Work request: Please copy each line from the entries that contains the string "prediction".

Top of Data under study

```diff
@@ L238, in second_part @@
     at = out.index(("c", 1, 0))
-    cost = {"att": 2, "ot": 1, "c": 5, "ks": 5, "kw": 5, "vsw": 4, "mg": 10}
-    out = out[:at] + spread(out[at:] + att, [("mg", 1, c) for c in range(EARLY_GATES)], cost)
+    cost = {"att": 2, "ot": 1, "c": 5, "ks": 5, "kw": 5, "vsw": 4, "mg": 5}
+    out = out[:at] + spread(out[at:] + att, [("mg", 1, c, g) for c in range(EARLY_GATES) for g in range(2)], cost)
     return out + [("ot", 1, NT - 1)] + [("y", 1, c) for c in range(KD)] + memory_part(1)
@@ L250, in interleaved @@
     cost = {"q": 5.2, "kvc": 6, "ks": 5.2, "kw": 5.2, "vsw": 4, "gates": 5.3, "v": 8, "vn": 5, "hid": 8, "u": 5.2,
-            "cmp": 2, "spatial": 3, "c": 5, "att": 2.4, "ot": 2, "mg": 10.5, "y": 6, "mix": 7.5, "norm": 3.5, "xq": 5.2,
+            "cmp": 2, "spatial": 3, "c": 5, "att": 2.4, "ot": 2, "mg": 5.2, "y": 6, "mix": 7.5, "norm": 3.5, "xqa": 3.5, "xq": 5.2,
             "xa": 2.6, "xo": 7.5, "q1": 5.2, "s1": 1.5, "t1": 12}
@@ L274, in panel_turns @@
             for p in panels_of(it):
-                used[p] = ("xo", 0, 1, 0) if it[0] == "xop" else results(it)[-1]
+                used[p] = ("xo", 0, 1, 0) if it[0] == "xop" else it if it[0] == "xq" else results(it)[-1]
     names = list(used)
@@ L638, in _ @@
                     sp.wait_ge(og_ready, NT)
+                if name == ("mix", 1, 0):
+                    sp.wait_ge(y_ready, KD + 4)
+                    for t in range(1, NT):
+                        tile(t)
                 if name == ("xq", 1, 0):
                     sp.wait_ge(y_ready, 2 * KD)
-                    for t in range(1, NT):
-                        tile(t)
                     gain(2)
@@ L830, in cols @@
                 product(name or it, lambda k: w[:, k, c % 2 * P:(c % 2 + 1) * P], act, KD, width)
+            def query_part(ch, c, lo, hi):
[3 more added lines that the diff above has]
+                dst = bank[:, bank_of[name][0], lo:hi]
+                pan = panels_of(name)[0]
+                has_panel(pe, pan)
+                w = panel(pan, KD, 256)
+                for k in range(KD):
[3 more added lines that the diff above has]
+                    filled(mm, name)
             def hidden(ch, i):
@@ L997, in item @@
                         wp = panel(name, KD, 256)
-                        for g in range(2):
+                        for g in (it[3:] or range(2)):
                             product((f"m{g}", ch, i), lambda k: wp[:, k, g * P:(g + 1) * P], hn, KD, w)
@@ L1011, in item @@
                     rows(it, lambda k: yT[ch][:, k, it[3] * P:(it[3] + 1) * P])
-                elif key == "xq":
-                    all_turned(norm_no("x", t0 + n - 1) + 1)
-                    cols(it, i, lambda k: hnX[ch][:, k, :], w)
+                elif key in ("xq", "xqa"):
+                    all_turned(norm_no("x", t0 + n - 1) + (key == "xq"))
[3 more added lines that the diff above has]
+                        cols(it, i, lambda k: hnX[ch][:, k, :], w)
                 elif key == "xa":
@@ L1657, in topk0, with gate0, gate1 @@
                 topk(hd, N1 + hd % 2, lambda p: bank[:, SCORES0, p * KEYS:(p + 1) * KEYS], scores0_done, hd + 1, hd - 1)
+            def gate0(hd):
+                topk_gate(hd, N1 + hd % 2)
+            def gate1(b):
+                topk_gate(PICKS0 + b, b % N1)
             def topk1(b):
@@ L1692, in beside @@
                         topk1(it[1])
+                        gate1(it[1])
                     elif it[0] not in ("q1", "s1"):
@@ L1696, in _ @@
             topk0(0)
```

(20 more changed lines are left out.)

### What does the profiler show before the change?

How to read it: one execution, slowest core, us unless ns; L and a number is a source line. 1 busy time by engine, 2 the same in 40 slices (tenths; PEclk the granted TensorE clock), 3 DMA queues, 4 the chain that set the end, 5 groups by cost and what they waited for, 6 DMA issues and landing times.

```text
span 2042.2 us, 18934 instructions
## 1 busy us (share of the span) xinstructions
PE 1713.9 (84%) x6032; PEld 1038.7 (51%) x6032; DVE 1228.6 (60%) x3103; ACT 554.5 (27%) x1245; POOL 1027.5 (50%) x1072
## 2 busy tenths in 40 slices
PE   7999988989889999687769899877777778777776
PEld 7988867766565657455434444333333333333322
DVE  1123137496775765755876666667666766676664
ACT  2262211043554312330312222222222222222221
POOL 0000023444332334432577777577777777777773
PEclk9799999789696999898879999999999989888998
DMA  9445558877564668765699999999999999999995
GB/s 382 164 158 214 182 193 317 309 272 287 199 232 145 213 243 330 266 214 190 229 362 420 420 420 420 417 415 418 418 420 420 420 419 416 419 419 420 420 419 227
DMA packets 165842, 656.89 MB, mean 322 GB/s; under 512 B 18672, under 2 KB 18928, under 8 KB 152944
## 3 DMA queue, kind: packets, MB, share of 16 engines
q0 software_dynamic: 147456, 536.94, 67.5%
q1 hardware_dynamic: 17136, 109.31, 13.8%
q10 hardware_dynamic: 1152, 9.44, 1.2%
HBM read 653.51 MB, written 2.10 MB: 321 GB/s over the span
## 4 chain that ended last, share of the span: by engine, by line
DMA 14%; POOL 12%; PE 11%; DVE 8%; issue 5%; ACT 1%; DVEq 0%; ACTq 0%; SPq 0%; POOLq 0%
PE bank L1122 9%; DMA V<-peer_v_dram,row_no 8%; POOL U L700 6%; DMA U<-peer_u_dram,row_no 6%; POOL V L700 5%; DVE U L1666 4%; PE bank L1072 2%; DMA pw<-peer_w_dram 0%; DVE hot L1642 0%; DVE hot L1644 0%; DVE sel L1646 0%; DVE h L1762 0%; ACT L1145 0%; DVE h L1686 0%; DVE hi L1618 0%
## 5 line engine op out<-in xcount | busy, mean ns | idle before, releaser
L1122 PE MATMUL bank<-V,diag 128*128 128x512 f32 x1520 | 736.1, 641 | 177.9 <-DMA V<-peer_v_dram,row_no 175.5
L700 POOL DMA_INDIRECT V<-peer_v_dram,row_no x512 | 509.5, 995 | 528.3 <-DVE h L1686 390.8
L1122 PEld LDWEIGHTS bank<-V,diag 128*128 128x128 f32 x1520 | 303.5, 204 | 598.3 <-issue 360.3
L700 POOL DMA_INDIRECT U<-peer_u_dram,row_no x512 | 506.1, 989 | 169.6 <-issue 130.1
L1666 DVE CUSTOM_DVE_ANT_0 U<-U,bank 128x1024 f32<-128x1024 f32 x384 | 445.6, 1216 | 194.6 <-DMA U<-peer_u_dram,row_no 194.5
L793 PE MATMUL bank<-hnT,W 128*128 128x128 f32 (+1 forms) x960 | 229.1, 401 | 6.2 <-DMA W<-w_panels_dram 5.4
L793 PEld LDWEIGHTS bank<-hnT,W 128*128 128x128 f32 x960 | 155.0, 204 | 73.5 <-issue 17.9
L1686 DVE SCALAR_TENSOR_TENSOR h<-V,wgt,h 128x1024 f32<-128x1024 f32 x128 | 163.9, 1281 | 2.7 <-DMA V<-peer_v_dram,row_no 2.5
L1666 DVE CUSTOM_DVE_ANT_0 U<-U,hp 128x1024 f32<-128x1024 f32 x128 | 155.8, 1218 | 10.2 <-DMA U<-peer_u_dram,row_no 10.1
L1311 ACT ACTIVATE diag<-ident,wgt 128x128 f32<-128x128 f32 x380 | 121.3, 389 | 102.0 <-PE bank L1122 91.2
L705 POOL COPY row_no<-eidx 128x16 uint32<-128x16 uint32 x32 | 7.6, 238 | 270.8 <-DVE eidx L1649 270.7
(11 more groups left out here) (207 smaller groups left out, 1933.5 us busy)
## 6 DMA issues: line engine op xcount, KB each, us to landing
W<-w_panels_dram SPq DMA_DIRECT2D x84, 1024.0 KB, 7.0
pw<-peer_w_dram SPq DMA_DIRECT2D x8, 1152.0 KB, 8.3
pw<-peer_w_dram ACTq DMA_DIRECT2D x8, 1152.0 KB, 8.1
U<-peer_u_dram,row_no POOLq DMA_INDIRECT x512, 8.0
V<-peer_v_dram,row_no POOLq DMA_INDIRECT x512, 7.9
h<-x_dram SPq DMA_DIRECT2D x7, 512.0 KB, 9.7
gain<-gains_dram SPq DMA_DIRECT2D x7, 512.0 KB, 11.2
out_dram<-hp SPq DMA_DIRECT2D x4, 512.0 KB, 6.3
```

Bottom of Data under study
Top of Data under study

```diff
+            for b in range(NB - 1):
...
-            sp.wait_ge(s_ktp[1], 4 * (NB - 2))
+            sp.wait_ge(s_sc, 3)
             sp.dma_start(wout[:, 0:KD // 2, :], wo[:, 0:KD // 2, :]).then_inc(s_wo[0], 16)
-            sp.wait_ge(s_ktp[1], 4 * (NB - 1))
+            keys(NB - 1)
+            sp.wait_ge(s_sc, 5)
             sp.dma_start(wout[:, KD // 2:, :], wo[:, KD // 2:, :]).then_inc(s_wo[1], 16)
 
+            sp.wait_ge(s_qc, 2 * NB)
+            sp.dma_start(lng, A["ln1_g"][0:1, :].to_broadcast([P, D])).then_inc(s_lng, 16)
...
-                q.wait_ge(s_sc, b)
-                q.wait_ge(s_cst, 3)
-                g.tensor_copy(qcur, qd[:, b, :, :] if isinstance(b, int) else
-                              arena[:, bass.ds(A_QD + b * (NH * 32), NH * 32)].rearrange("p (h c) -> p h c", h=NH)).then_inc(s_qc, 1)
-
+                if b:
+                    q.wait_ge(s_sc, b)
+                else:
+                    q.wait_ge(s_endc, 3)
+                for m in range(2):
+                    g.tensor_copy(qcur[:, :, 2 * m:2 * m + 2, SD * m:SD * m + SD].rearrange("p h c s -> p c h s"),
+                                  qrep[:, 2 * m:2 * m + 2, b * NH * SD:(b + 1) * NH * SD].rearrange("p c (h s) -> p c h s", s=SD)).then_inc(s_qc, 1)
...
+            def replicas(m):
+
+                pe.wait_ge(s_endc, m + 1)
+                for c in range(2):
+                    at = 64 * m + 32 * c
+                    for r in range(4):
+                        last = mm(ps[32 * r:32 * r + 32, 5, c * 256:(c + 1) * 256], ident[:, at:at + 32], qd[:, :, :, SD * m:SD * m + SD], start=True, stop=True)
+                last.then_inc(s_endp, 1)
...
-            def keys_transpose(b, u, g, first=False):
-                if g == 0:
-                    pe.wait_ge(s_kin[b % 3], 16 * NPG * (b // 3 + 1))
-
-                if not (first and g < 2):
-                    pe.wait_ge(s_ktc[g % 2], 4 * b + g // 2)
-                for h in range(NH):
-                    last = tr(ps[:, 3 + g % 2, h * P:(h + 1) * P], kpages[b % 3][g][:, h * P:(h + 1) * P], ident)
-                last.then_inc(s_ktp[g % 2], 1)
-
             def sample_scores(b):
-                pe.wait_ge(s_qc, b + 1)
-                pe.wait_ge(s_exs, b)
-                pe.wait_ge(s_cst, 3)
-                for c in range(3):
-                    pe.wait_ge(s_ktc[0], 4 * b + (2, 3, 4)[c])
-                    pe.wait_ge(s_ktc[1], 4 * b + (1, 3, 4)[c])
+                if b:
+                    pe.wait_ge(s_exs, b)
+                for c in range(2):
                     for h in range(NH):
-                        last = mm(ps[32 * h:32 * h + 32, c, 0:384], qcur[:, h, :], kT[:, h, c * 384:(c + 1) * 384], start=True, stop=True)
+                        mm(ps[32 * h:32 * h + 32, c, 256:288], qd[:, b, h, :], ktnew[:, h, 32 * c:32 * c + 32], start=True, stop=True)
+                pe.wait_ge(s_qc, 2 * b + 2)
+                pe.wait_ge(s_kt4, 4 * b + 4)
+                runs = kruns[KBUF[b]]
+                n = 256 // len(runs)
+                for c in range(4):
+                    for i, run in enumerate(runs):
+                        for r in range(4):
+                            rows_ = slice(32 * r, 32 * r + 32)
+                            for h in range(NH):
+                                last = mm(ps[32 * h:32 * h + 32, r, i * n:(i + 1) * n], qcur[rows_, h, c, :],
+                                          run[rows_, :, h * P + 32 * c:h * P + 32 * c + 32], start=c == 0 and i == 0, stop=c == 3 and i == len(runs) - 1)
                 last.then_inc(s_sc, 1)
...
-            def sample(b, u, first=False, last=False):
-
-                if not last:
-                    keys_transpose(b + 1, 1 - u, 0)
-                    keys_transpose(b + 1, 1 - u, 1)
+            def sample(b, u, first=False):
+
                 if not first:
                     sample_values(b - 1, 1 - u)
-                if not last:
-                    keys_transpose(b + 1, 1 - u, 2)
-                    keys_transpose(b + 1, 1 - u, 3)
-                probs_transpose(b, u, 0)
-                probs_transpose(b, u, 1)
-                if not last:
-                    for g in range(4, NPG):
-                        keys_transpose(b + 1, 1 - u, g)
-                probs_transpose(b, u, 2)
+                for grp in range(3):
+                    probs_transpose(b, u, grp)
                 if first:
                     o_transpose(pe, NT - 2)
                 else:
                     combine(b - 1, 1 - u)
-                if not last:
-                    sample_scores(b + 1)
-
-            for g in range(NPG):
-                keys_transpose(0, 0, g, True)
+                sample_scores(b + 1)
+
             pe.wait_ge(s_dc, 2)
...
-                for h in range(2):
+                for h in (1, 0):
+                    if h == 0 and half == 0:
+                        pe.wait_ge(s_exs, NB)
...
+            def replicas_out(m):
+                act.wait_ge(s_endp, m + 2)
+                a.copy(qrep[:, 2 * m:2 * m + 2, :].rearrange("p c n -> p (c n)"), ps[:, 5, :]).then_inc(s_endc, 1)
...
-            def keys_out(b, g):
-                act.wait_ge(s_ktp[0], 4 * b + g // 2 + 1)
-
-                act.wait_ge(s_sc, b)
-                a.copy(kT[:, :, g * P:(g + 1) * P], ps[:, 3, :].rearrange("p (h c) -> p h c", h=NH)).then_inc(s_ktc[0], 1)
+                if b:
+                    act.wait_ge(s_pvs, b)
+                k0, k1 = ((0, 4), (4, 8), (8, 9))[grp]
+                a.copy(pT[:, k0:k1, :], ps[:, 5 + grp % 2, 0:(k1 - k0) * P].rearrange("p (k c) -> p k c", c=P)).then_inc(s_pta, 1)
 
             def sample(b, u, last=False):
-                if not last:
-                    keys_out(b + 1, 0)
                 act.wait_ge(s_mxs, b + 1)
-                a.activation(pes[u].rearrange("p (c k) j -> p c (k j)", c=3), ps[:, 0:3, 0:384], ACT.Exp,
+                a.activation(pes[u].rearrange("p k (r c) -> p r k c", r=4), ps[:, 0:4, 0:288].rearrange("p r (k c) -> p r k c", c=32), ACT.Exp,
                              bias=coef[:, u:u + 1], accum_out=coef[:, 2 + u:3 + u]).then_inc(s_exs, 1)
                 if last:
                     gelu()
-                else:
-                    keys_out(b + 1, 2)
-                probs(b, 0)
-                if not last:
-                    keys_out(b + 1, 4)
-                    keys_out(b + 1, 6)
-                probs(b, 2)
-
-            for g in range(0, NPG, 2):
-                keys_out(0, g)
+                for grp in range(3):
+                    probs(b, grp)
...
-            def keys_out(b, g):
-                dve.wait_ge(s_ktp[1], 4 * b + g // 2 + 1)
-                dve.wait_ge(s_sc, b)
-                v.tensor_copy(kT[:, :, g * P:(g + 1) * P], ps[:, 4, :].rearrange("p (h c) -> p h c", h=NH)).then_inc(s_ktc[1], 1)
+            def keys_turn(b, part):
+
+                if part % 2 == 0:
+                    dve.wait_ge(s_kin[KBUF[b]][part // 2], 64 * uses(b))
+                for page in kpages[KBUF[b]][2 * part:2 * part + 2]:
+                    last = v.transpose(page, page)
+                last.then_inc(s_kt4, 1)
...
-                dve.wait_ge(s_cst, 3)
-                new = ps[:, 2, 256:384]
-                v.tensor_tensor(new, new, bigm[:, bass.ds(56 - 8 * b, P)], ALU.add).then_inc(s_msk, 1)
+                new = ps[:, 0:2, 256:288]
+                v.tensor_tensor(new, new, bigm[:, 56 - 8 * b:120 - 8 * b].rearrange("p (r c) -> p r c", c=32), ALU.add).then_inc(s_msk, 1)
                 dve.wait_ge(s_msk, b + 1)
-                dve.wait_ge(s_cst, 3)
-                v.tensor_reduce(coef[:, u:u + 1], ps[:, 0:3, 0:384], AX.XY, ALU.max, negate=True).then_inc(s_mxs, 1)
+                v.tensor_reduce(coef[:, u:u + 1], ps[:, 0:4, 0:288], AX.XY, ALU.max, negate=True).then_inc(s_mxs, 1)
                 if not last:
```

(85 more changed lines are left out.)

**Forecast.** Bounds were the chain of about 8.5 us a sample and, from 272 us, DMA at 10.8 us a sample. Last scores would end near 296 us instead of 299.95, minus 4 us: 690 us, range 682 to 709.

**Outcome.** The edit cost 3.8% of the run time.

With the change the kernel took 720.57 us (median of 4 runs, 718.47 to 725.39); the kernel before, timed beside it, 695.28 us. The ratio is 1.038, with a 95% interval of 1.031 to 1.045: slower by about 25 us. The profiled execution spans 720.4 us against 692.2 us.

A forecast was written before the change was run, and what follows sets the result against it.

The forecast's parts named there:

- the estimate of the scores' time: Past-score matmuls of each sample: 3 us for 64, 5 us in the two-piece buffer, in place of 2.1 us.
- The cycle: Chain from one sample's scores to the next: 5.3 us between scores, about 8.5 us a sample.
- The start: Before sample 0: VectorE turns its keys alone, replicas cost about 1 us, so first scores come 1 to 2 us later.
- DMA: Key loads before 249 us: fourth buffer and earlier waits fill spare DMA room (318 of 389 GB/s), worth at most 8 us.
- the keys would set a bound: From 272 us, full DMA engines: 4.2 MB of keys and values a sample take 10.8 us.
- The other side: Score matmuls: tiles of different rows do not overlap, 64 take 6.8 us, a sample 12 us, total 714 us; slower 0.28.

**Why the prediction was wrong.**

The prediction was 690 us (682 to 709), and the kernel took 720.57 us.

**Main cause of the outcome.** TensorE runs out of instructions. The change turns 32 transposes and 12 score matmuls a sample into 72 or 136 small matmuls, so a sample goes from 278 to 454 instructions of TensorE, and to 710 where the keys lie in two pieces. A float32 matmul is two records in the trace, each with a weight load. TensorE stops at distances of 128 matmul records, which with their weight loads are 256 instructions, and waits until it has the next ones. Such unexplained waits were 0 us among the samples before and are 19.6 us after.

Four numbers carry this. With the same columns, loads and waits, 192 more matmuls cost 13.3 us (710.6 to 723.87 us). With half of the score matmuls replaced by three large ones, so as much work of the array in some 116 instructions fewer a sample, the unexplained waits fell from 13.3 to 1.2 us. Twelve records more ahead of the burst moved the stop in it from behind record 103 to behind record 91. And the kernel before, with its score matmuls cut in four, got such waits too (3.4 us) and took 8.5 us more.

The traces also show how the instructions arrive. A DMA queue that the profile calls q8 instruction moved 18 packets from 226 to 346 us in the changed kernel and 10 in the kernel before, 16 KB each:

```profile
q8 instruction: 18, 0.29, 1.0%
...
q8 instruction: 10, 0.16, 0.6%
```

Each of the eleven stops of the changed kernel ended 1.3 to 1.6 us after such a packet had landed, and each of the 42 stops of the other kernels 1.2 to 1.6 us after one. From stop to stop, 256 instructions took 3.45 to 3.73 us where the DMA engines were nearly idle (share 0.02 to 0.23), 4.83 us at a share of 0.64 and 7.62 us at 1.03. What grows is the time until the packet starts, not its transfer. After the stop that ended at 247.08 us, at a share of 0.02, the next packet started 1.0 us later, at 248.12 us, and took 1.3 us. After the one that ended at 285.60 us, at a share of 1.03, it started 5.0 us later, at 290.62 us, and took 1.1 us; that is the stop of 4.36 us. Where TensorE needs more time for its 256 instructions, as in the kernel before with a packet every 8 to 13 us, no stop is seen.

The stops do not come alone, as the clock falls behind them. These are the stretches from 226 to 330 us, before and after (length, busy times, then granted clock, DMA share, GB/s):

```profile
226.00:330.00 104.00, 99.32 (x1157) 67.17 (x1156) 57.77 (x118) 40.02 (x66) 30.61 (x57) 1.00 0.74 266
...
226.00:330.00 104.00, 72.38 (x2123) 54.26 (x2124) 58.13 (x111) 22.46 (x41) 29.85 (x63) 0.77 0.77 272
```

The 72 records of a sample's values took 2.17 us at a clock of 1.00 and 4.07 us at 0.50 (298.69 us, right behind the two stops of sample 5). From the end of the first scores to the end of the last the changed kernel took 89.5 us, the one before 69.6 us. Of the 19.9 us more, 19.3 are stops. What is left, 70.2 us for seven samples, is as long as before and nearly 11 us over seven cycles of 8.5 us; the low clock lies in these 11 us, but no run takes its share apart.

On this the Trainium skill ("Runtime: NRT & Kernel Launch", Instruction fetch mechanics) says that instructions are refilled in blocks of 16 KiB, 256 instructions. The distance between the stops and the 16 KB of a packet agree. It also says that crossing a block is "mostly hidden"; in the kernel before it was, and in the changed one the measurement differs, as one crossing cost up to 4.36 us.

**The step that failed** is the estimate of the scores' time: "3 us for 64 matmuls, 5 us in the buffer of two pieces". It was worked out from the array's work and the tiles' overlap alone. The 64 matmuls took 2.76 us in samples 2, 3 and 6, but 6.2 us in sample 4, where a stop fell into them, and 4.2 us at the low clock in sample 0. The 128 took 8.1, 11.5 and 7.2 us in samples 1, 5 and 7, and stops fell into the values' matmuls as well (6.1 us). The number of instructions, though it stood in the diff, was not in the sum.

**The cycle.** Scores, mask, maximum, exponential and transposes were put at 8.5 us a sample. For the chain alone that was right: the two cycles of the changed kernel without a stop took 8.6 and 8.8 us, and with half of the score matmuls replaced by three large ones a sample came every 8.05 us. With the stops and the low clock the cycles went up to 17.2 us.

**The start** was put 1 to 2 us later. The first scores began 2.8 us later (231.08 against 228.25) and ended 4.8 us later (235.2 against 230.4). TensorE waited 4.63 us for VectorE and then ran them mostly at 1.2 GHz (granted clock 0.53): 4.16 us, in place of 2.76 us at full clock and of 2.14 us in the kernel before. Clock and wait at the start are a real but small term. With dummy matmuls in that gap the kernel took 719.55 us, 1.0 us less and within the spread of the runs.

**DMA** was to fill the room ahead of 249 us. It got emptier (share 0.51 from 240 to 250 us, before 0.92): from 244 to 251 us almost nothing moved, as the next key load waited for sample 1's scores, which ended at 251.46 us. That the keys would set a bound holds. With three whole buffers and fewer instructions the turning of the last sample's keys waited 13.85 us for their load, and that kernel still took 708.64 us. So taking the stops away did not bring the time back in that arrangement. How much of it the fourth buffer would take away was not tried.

Bottom of Data under study

Finished task:
**Why the prediction was wrong.**
The prediction was 690 us (682 to 709), and the kernel took 720.57 us.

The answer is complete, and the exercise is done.